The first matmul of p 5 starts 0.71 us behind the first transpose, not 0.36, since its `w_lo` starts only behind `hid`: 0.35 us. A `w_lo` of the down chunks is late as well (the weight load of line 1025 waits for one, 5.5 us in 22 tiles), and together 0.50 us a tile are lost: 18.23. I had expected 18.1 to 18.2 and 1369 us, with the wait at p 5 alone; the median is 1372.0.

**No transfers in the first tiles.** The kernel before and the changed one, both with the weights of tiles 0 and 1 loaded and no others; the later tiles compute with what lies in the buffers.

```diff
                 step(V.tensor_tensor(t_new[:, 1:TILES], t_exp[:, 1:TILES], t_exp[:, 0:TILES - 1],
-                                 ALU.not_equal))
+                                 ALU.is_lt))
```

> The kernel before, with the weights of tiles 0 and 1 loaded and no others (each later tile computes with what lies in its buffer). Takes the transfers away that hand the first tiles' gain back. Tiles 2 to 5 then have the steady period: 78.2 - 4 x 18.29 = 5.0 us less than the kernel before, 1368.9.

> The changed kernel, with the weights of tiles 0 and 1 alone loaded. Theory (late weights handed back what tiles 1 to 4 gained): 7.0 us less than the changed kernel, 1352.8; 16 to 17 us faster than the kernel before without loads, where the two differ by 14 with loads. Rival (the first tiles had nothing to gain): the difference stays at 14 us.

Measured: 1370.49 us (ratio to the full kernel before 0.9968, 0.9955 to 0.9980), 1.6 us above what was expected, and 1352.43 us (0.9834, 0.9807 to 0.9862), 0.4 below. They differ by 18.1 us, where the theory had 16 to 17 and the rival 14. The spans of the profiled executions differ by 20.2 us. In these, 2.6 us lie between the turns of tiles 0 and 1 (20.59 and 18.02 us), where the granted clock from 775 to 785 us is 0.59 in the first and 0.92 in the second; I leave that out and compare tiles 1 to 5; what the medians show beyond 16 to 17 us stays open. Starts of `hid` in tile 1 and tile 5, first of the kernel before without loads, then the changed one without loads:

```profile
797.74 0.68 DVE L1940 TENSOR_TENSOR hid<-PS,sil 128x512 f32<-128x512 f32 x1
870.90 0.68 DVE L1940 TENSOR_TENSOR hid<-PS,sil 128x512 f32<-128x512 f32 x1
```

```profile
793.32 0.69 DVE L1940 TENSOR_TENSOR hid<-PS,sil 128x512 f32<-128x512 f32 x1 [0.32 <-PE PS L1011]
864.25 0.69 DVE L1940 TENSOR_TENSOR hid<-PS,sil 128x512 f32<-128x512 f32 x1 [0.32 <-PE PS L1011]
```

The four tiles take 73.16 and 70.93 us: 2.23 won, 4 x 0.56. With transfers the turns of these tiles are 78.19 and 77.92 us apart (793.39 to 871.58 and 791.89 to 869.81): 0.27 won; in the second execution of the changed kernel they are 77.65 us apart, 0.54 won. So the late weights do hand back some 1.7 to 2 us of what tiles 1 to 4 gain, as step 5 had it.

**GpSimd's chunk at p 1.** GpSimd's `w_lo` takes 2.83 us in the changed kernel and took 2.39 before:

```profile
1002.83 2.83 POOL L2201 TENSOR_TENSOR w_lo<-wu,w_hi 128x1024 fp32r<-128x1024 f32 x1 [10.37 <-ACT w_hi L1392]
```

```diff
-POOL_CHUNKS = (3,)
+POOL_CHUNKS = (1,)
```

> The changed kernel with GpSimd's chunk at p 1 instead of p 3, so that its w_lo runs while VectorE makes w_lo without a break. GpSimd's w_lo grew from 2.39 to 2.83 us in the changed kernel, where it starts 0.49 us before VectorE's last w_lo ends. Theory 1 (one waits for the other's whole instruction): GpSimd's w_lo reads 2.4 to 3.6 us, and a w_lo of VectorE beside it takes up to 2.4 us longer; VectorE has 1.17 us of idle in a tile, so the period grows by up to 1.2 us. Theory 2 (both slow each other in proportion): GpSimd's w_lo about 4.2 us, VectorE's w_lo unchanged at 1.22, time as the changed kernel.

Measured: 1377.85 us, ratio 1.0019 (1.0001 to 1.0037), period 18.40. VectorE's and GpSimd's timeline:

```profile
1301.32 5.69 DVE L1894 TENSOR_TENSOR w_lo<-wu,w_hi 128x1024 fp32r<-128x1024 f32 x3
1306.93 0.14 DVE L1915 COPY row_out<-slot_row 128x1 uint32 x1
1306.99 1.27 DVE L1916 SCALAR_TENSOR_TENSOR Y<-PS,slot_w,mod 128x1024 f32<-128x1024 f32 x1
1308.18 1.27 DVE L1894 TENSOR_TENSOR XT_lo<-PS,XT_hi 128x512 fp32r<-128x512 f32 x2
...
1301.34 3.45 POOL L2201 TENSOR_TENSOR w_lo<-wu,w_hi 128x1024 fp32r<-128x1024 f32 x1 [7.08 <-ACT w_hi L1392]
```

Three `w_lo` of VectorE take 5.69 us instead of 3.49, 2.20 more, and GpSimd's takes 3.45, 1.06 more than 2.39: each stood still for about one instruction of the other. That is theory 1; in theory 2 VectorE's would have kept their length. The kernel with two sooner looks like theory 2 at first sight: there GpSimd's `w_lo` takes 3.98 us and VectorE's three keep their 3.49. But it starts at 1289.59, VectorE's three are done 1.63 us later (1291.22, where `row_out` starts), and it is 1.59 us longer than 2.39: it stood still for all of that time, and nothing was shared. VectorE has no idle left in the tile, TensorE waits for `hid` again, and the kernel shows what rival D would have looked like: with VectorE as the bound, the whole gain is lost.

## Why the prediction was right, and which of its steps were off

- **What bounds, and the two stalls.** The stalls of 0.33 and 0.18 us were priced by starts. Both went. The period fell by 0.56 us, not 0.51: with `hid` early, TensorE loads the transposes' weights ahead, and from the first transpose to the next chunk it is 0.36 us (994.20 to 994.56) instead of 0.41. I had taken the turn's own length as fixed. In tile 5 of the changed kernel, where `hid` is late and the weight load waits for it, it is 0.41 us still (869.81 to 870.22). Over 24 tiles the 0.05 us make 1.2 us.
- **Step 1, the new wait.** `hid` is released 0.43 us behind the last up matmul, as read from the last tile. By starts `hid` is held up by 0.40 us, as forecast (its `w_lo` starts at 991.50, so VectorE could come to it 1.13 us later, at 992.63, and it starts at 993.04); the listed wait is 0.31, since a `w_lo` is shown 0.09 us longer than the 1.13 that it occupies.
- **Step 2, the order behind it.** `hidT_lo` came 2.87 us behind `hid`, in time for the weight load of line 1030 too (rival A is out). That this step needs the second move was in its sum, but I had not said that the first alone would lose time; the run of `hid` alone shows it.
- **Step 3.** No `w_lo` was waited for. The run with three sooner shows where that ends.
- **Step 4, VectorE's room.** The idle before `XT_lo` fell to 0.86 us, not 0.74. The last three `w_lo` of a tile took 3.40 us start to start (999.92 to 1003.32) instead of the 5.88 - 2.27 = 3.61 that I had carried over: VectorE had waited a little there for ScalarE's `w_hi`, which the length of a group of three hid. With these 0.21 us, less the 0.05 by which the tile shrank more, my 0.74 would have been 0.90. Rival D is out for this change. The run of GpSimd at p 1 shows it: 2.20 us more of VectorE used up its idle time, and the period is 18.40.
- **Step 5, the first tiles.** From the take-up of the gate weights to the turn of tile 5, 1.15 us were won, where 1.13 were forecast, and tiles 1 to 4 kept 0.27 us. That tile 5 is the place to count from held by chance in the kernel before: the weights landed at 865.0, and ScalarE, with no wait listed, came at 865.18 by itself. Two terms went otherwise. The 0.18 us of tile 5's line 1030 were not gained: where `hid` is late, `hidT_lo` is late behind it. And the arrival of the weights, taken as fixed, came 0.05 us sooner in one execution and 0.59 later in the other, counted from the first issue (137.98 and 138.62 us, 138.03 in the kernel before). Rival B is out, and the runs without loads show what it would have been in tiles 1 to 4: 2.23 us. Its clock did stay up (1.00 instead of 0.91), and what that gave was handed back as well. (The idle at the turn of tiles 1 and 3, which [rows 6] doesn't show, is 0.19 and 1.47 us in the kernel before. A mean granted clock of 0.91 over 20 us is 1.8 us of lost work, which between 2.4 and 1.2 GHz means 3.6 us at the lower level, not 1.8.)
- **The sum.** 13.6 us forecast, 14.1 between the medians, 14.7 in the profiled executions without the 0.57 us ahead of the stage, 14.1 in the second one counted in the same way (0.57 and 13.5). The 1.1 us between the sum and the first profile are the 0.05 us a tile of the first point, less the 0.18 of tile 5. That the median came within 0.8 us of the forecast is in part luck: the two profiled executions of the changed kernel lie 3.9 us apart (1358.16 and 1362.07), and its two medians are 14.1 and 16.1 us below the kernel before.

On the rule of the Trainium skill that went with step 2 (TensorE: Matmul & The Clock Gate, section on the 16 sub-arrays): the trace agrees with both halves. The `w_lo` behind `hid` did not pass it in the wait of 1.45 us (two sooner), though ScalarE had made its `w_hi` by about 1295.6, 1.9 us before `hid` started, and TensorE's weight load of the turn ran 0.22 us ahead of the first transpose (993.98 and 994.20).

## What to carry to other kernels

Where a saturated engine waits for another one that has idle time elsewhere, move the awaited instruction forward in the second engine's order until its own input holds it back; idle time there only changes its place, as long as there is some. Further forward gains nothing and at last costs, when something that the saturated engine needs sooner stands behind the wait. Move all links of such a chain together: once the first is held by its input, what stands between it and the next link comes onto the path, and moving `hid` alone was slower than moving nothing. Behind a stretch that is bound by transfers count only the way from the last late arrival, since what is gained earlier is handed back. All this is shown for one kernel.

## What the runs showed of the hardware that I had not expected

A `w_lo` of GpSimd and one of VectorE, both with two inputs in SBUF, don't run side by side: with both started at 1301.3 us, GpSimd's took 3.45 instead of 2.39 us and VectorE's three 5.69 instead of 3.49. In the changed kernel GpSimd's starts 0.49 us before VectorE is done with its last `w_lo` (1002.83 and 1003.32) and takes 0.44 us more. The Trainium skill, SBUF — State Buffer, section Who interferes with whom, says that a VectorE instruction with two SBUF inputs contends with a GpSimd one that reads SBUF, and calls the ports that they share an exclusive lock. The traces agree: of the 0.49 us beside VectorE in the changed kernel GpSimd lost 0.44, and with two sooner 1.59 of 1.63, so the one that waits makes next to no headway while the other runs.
========
**Work request**: Give an exact copy of the lines above, from the top of the records to the line that contains "stays at 14 us.", taking in both ends.

**Task answer**:
The first matmul of p 5 starts 0.71 us behind the first transpose, not 0.36, since its `w_lo` starts only behind `hid`: 0.35 us. A `w_lo` of the down chunks is late as well (the weight load of line 1025 waits for one, 5.5 us in 22 tiles), and together 0.50 us a tile are lost: 18.23. I had expected 18.1 to 18.2 and 1369 us, with the wait at p 5 alone; the median is 1372.0.

**No transfers in the first tiles.** The kernel before and the changed one, both with the weights of tiles 0 and 1 loaded and no others; the later tiles compute with what lies in the buffers.

```diff
                 step(V.tensor_tensor(t_new[:, 1:TILES], t_exp[:, 1:TILES], t_exp[:, 0:TILES - 1],
-                                 ALU.not_equal))
+                                 ALU.is_lt))
```

> The kernel before, with the weights of tiles 0 and 1 loaded and no others (each later tile computes with what lies in its buffer). Takes the transfers away that hand the first tiles' gain back. Tiles 2 to 5 then have the steady period: 78.2 - 4 x 18.29 = 5.0 us less than the kernel before, 1368.9.

> The changed kernel, with the weights of tiles 0 and 1 alone loaded. Theory (late weights handed back what tiles 1 to 4 gained): 7.0 us less than the changed kernel, 1352.8; 16 to 17 us faster than the kernel before without loads, where the two differ by 14 with loads. Rival (the first tiles had nothing to gain): the difference stays at 14 us.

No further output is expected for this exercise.